◆ Task goal
How many lines below include the word "room"? State that number and nothing else.

◆ Task material
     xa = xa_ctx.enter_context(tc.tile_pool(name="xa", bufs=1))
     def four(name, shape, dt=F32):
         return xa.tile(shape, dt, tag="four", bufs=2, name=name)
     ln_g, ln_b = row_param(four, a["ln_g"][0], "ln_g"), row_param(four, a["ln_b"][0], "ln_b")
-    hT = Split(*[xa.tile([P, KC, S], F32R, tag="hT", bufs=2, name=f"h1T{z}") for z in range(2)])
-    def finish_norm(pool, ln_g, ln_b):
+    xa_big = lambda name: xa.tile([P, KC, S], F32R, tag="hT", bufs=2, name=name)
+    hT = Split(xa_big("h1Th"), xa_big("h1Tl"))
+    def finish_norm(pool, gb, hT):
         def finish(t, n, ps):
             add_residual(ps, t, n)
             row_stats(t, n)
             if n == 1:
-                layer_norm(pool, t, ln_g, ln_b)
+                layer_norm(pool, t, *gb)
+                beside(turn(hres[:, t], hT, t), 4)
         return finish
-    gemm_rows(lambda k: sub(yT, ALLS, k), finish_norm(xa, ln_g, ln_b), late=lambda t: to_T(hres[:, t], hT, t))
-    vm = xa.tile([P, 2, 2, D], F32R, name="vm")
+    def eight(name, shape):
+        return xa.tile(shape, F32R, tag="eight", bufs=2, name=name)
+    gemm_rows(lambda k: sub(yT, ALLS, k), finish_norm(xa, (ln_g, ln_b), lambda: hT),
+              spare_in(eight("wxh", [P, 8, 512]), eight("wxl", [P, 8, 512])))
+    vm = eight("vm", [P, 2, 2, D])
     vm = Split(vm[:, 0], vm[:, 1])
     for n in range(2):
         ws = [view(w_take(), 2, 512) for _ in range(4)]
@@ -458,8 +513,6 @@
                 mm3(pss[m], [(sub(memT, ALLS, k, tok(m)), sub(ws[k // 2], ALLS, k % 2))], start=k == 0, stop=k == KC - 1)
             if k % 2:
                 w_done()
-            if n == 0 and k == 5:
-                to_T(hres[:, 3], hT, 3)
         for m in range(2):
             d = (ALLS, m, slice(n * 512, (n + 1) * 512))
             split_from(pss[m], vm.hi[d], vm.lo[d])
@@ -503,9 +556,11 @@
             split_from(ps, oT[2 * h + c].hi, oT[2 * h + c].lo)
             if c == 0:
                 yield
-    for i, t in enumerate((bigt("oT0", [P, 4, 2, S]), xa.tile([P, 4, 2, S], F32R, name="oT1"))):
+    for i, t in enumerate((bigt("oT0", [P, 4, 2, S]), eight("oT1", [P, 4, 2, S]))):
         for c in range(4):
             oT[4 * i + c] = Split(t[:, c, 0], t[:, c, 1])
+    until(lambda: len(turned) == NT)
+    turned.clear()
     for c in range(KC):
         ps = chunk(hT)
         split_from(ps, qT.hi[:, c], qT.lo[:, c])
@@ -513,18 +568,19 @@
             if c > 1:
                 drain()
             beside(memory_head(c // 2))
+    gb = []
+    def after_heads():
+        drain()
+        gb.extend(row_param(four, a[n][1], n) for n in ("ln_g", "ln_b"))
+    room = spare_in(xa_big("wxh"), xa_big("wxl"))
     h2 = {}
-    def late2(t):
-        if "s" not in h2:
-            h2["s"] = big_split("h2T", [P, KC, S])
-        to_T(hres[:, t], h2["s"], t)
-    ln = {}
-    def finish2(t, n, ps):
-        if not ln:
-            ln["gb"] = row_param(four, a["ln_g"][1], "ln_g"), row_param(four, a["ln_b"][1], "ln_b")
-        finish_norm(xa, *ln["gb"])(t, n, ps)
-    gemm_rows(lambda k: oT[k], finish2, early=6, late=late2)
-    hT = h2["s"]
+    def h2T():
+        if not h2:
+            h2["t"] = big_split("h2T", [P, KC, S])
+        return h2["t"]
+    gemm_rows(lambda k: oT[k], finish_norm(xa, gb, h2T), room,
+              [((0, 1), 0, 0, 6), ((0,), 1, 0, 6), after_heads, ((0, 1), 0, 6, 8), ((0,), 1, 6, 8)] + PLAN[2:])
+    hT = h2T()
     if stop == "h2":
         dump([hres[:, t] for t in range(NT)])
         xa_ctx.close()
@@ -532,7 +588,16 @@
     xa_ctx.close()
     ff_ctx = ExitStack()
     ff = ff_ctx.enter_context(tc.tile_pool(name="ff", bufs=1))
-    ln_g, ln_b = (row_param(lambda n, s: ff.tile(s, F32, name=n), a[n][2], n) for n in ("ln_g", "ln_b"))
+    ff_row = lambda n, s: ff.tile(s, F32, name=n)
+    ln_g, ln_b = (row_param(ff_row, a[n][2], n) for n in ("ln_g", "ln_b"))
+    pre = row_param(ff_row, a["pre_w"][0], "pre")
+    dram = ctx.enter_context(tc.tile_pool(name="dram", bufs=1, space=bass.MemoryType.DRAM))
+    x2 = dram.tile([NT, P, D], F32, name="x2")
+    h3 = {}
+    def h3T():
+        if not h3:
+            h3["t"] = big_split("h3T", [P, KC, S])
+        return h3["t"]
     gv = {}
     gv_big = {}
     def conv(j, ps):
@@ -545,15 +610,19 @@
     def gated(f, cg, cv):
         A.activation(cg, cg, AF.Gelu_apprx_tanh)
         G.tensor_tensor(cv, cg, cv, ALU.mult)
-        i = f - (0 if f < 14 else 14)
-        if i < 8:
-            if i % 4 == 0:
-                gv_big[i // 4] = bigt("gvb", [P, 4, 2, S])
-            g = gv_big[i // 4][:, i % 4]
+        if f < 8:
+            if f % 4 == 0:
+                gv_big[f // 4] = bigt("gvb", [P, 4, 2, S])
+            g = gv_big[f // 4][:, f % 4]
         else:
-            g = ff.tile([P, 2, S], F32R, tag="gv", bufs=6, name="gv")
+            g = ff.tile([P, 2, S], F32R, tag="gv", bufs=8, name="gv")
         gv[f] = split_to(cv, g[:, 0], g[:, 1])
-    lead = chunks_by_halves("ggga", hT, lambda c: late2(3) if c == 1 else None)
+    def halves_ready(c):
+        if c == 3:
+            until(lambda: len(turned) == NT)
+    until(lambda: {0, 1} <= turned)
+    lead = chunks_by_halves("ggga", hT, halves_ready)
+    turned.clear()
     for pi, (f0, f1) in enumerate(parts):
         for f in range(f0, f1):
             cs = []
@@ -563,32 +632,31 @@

◆ Response for this exercise
2